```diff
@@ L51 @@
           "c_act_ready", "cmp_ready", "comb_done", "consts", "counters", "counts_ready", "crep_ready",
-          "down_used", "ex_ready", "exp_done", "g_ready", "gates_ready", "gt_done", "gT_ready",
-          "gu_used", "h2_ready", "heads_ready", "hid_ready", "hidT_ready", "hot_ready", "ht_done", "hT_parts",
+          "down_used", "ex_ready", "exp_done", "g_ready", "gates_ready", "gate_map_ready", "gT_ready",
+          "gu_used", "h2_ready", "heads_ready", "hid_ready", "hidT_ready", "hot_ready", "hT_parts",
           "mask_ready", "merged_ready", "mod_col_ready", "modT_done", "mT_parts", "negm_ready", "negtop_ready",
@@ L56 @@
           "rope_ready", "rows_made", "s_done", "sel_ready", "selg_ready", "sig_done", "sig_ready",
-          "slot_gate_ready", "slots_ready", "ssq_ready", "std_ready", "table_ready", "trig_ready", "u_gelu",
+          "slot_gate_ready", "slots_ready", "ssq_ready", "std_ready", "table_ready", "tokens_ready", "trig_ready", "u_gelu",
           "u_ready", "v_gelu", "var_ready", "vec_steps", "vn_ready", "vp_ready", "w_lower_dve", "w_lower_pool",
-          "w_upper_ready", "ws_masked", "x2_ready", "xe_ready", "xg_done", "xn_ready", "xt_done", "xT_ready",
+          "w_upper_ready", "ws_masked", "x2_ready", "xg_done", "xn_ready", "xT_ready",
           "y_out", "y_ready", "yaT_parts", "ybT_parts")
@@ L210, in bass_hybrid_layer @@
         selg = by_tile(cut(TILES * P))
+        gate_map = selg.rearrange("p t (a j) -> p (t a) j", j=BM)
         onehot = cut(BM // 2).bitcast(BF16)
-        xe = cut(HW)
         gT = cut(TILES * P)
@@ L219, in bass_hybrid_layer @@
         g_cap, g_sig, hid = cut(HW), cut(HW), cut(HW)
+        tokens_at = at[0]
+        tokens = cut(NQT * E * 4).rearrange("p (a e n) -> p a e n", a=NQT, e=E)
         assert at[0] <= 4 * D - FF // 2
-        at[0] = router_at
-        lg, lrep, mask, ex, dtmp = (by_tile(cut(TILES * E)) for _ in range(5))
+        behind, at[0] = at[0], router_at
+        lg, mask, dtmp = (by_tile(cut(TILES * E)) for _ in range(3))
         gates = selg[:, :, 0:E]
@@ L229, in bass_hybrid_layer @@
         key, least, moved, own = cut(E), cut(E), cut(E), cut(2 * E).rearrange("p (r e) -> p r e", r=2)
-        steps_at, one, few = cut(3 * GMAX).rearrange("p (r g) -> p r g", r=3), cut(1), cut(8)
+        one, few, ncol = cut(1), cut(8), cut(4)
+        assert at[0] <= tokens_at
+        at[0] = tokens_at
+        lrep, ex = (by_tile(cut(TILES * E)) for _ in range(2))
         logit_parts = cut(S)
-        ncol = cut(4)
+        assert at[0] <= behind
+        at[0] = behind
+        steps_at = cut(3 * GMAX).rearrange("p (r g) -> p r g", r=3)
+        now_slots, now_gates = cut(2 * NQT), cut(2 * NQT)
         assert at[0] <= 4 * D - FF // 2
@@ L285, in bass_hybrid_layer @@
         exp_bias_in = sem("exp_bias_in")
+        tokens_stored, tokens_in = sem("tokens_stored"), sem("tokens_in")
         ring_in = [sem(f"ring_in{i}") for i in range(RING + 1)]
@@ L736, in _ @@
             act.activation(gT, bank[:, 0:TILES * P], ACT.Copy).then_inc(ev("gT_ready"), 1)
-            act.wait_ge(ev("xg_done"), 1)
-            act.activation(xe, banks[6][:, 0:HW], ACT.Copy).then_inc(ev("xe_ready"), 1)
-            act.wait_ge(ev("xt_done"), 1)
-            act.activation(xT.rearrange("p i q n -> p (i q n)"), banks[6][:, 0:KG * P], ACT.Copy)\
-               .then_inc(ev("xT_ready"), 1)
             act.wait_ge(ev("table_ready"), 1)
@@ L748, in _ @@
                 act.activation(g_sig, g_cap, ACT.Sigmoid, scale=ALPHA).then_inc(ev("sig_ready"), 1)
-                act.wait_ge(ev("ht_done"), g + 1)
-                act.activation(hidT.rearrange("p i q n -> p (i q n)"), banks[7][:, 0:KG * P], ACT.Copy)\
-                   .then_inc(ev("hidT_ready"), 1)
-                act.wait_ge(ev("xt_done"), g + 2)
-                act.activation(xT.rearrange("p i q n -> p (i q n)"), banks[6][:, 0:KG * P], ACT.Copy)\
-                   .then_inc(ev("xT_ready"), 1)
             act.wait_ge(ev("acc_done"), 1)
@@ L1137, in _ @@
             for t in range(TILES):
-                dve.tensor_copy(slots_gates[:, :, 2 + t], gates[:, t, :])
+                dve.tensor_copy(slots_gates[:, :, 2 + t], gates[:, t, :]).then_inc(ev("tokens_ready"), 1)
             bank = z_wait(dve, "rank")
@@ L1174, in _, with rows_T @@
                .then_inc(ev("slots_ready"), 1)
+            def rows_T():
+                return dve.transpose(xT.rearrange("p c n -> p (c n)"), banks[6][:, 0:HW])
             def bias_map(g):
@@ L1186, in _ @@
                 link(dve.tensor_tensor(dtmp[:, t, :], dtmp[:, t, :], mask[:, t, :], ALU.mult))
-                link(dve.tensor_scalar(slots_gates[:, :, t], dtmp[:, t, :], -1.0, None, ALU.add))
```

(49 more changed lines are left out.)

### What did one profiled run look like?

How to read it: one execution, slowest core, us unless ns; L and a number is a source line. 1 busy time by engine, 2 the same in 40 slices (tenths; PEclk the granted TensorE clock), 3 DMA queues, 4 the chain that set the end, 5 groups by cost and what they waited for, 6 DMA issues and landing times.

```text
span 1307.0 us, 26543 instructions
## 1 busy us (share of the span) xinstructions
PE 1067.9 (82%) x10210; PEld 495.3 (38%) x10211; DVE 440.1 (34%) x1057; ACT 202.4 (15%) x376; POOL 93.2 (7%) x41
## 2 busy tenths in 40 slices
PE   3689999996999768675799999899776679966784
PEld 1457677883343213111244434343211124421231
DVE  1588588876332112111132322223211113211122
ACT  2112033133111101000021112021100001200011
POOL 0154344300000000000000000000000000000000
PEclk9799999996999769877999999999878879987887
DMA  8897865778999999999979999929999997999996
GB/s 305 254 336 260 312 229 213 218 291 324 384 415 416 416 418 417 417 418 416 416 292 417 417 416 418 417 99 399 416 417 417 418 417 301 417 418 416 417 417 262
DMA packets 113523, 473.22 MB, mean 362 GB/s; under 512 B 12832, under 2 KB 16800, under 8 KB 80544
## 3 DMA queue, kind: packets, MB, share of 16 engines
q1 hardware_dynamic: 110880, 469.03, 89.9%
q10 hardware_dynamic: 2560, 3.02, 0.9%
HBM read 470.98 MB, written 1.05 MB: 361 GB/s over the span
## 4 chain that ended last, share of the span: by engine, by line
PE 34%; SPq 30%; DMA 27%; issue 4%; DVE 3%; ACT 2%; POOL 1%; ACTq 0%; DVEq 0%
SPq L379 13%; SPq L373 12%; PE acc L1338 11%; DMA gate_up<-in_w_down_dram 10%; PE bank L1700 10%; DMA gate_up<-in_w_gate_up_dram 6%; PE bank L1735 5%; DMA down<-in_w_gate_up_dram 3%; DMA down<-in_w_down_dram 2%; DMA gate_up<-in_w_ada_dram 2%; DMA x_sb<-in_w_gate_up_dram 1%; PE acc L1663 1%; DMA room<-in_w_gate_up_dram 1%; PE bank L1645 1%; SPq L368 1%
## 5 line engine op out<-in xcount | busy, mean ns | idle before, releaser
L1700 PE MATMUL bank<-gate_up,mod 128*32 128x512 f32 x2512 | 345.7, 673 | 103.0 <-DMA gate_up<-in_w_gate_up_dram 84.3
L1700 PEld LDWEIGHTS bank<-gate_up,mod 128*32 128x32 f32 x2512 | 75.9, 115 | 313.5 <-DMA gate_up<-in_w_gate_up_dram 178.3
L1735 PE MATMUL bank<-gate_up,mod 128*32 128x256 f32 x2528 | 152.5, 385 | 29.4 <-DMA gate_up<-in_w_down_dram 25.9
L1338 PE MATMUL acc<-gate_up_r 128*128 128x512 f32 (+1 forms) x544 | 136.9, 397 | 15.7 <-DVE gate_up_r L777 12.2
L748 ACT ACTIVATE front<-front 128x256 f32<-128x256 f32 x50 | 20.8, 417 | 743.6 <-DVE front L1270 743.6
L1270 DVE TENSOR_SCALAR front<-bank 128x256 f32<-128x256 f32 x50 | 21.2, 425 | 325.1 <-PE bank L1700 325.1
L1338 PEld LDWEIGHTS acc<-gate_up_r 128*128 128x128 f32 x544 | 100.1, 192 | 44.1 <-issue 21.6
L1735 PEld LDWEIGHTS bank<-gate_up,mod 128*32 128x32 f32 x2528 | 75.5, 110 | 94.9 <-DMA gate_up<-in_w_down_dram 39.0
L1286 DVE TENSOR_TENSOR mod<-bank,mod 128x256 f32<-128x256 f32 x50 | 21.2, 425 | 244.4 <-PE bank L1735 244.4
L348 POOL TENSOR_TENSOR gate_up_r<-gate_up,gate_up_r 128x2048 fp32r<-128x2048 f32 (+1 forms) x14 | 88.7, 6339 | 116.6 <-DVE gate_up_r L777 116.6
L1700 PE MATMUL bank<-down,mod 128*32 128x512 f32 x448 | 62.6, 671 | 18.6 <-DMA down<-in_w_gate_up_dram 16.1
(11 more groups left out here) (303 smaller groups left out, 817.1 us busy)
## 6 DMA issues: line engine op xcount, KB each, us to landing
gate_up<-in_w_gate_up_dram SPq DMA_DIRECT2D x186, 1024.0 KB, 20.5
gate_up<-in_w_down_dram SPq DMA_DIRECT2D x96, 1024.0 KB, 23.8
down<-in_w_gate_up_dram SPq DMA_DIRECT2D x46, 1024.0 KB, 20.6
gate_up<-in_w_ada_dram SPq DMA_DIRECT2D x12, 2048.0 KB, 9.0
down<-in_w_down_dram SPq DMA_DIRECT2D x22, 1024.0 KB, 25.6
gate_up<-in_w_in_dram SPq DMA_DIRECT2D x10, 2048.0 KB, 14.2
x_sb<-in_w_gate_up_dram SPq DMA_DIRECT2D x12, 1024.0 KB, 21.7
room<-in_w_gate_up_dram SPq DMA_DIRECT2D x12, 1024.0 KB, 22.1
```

◆ ◆ ◆ ◆ ◆ ◆ ◆

TASK BRIEF: Among the lines of the data, find every one that holds "span" and copy it.

EXERCISE SOLUTION:
span 1307.0 us, 26543 instructions
## 1 busy us (share of the span) xinstructions
HBM read 470.98 MB, written 1.05 MB: 361 GB/s over the span
## 4 chain that ended last, share of the span: by engine, by line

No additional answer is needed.